# EXERCISE PROMPT:
The lines to copy are those with "PSUM" in them. Pull each one from the entries below.

# RECORDS SUPPLIED:
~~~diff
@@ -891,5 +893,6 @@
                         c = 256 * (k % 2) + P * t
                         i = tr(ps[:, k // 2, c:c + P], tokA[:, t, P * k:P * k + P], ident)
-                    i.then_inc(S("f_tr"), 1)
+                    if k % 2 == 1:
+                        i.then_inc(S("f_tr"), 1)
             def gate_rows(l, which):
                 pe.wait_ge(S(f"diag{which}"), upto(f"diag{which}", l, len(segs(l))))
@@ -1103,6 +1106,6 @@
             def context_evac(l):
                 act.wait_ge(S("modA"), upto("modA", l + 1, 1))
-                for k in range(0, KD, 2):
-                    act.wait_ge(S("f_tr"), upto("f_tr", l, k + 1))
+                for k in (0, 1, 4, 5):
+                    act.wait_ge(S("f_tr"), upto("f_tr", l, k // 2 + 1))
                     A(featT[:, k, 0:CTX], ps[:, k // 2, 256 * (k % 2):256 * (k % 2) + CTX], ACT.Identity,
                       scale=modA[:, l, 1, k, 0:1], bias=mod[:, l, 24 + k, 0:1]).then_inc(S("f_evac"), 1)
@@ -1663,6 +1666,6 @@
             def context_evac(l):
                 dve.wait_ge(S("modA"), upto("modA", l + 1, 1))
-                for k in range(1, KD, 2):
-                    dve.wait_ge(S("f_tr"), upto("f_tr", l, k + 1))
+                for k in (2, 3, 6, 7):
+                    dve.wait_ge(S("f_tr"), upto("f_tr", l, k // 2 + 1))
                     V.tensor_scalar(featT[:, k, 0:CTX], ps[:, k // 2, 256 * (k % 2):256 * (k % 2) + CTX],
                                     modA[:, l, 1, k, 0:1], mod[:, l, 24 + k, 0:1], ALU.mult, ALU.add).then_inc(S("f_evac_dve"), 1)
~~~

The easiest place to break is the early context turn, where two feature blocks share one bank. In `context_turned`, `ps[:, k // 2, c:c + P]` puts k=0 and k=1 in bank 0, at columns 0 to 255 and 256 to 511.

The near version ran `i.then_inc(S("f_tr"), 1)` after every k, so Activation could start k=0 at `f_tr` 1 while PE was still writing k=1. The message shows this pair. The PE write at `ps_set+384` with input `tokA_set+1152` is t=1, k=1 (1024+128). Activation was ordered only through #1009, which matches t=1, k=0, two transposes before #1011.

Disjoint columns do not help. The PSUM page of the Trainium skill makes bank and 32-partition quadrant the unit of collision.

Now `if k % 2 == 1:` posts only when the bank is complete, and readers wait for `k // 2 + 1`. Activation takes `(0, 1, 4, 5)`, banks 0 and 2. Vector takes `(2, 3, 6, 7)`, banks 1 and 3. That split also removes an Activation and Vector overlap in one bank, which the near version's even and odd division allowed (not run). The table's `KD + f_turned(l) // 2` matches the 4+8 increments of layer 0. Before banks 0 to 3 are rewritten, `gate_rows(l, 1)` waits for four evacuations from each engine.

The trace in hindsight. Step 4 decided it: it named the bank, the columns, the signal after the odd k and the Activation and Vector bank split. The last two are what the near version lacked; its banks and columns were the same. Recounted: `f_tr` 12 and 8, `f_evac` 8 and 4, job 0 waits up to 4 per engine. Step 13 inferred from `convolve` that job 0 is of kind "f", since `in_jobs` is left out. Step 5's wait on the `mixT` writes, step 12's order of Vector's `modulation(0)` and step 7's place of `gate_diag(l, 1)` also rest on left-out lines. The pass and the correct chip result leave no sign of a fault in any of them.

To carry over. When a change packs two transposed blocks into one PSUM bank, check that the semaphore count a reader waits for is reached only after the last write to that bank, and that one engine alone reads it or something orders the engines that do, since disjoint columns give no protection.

# FINISHED TASK:
Disjoint columns do not help. The PSUM page of the Trainium skill makes bank and 32-partition quadrant the unit of collision.
To carry over. When a change packs two transposed blocks into one PSUM bank, check that the semaphore count a reader waits for is reached only after the last write to that bank, and that one engine alone reads it or something orders the engines that do, since disjoint columns give no protection.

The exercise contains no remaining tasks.